Items from a data source:
[Start of section]

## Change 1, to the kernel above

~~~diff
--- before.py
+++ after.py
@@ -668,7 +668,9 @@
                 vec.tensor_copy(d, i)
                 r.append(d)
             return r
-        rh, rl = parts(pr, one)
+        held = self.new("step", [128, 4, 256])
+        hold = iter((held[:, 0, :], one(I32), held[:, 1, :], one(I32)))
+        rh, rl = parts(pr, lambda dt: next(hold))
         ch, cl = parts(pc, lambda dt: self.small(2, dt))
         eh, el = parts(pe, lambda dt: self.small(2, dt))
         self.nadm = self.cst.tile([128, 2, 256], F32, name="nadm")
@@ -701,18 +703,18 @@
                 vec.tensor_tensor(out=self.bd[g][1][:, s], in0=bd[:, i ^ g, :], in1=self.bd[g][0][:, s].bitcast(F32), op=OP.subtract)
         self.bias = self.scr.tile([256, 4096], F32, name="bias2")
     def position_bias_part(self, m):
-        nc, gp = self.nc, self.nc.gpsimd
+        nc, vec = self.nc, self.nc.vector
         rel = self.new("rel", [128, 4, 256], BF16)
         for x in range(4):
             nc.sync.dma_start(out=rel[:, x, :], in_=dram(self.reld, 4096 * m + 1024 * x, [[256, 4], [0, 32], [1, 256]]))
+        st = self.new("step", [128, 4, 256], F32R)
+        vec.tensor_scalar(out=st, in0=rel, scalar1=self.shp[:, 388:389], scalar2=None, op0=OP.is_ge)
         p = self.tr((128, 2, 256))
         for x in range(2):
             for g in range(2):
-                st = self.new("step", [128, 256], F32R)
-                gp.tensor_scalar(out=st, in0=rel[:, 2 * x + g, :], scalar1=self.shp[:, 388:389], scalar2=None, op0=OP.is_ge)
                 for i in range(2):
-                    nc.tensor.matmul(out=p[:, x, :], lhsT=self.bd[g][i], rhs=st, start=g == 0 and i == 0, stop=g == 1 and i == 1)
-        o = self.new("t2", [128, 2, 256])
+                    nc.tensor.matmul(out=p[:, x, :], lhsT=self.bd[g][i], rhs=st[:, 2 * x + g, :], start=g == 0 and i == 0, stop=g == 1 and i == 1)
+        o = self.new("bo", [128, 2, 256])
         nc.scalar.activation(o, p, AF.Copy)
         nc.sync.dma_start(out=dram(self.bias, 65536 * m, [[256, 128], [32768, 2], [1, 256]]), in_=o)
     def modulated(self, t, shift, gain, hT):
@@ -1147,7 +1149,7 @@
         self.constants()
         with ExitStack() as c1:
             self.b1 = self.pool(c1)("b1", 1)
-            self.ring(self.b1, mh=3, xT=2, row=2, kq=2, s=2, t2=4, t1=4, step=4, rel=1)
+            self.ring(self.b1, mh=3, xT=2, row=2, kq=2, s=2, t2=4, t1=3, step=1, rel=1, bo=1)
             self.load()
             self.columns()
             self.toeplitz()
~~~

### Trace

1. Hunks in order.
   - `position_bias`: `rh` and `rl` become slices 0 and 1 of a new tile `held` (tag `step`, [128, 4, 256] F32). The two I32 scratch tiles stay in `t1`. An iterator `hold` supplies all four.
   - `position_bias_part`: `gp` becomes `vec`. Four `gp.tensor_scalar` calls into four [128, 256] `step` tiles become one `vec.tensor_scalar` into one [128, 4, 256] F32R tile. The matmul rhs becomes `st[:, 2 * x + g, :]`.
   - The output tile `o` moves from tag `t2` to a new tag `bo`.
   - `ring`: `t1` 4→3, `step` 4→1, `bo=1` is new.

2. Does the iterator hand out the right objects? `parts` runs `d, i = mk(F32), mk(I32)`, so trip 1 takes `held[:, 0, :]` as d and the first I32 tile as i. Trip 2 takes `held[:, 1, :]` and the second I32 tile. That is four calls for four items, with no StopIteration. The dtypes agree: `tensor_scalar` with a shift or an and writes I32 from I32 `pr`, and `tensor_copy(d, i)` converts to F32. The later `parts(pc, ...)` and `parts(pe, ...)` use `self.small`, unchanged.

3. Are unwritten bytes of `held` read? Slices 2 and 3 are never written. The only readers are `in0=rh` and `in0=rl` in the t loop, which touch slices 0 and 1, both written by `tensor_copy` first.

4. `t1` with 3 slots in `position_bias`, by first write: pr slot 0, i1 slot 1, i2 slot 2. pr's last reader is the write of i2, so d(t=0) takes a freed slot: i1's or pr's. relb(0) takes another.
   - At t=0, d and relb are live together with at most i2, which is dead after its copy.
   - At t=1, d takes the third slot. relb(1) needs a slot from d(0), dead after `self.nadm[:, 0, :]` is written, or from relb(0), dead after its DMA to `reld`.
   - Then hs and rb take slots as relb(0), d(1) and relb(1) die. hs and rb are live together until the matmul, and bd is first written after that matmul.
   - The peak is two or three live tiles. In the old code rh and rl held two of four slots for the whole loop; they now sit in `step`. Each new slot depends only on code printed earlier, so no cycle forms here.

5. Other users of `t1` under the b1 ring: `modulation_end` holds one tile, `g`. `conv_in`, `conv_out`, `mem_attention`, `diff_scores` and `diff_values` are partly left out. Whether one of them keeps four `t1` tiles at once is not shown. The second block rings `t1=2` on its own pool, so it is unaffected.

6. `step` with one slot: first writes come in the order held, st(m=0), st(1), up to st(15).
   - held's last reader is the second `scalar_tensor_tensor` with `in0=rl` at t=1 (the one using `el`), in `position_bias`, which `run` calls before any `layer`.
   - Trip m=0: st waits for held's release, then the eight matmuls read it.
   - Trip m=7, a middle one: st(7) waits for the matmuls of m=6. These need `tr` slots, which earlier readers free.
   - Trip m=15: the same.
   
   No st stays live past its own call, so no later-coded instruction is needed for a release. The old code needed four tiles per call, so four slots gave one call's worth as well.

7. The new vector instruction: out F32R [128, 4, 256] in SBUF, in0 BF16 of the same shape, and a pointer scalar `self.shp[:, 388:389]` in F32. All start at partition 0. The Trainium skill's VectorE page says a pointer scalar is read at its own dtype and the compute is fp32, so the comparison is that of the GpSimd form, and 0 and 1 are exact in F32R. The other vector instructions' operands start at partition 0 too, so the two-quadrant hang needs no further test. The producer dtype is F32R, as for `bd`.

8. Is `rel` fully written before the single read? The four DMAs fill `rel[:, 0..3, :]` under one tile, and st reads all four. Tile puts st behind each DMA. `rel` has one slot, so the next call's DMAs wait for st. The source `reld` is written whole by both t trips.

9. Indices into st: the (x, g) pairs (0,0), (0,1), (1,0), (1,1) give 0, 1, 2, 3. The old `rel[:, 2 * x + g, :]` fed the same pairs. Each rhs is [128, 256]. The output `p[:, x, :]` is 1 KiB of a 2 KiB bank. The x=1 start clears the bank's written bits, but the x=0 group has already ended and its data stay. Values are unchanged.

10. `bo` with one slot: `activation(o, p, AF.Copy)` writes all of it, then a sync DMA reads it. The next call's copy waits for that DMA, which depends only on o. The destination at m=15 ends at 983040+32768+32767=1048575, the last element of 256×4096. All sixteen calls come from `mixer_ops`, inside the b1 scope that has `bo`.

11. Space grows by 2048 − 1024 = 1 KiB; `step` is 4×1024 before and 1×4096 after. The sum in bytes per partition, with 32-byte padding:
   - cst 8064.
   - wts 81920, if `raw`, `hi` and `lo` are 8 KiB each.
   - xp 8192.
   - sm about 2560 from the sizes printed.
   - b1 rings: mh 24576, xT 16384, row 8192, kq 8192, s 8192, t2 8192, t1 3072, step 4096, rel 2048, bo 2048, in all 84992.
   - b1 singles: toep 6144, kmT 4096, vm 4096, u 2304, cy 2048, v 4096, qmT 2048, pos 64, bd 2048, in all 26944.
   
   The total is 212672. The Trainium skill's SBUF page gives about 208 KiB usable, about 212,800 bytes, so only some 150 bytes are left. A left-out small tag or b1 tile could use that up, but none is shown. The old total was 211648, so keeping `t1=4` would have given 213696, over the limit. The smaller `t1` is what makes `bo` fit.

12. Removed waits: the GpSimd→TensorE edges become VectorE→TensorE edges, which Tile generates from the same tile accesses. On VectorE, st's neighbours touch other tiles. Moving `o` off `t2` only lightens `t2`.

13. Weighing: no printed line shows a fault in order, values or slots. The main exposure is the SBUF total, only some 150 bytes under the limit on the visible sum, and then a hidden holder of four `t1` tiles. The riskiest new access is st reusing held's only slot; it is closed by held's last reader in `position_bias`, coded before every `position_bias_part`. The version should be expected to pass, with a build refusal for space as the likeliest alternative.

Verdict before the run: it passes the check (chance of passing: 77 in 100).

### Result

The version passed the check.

[End of section]

Among the lines of the preceding data, which ones hold the word "touch"? List them.

3. Are unwritten bytes of `held` read? Slices 2 and 3 are never written. The only readers are `in0=rh` and `in0=rl` in the t loop, which touch slices 0 and 1, both written by `tensor_copy` first.
12. Removed waits: the GpSimd→TensorE edges become VectorE→TensorE edges, which Tile generates from the same tile accesses. On VectorE, st's neighbours touch other tiles. Moving `o` off `t2` only lightens `t2`.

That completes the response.